-- Opening Marker --
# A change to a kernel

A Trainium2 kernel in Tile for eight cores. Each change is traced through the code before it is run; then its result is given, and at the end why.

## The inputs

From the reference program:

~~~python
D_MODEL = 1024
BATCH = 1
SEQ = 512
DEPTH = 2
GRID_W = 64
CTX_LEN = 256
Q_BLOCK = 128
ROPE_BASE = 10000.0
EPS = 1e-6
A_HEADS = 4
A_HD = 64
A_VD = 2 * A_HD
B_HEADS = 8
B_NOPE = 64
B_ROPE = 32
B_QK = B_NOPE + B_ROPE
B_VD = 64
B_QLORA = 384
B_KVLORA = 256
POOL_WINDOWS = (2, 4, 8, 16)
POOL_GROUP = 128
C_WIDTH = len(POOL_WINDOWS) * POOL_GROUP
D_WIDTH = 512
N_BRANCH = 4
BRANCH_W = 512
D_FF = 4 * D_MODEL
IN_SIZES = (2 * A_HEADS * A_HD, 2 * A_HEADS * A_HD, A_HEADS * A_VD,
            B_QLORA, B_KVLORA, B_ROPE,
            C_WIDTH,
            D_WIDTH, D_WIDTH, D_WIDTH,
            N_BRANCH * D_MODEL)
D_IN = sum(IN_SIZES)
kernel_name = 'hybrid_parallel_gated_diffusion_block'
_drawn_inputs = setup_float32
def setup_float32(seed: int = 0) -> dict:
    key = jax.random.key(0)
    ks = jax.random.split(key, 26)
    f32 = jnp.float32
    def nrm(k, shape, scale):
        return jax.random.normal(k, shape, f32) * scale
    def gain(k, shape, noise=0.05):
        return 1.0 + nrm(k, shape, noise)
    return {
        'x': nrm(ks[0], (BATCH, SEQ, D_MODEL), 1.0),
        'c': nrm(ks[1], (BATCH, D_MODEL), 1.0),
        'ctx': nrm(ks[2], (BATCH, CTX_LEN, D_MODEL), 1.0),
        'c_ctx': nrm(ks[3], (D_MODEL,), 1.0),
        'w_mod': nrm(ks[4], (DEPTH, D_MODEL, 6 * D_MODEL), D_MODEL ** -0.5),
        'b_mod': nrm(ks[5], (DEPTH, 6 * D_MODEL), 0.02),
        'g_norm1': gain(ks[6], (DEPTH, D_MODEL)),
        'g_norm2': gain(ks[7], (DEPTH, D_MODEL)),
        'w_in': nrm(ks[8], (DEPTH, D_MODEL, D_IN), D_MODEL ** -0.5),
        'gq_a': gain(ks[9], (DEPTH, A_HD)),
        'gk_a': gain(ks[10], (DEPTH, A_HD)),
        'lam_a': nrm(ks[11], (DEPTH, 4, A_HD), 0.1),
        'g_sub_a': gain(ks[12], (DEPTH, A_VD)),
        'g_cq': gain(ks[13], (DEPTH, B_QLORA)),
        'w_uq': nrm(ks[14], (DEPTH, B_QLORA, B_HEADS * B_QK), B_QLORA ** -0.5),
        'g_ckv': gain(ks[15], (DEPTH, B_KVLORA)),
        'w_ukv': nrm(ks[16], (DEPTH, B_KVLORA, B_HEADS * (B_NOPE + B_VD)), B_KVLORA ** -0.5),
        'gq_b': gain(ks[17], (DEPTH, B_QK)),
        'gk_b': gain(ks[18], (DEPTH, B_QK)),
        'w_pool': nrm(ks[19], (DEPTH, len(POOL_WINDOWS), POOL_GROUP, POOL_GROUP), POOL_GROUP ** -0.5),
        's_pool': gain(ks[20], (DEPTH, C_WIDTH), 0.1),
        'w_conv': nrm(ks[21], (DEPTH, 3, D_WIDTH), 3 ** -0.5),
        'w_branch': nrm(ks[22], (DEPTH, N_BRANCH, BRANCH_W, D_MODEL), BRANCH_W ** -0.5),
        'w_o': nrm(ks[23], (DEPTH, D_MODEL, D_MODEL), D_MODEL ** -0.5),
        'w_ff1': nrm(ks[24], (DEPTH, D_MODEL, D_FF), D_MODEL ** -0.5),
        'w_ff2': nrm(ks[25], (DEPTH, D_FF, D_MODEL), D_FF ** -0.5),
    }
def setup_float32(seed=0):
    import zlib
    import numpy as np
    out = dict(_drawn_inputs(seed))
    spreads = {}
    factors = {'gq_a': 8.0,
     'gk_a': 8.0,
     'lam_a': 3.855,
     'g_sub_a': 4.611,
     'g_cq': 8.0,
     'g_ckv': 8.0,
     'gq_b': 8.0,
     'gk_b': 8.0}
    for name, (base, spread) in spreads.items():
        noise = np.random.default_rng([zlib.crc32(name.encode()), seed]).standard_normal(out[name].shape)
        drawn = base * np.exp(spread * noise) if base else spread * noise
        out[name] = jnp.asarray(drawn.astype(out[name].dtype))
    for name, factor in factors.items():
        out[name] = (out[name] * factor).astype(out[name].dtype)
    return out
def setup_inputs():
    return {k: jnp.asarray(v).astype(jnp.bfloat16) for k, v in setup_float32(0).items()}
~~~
-- Closing Marker --
**WORK TASK**
Reproduce exactly, please, only the lines from the start of the data above to the line that contains "Q_BLOCK = 128", with both ends kept.

**RESULT OF THIS EXERCISE**
# A change to a kernel

A Trainium2 kernel in Tile for eight cores. Each change is traced through the code before it is run; then its result is given, and at the end why.

## The inputs

From the reference program:

~~~python
D_MODEL = 1024
BATCH = 1
SEQ = 512
DEPTH = 2
GRID_W = 64
CTX_LEN = 256
Q_BLOCK = 128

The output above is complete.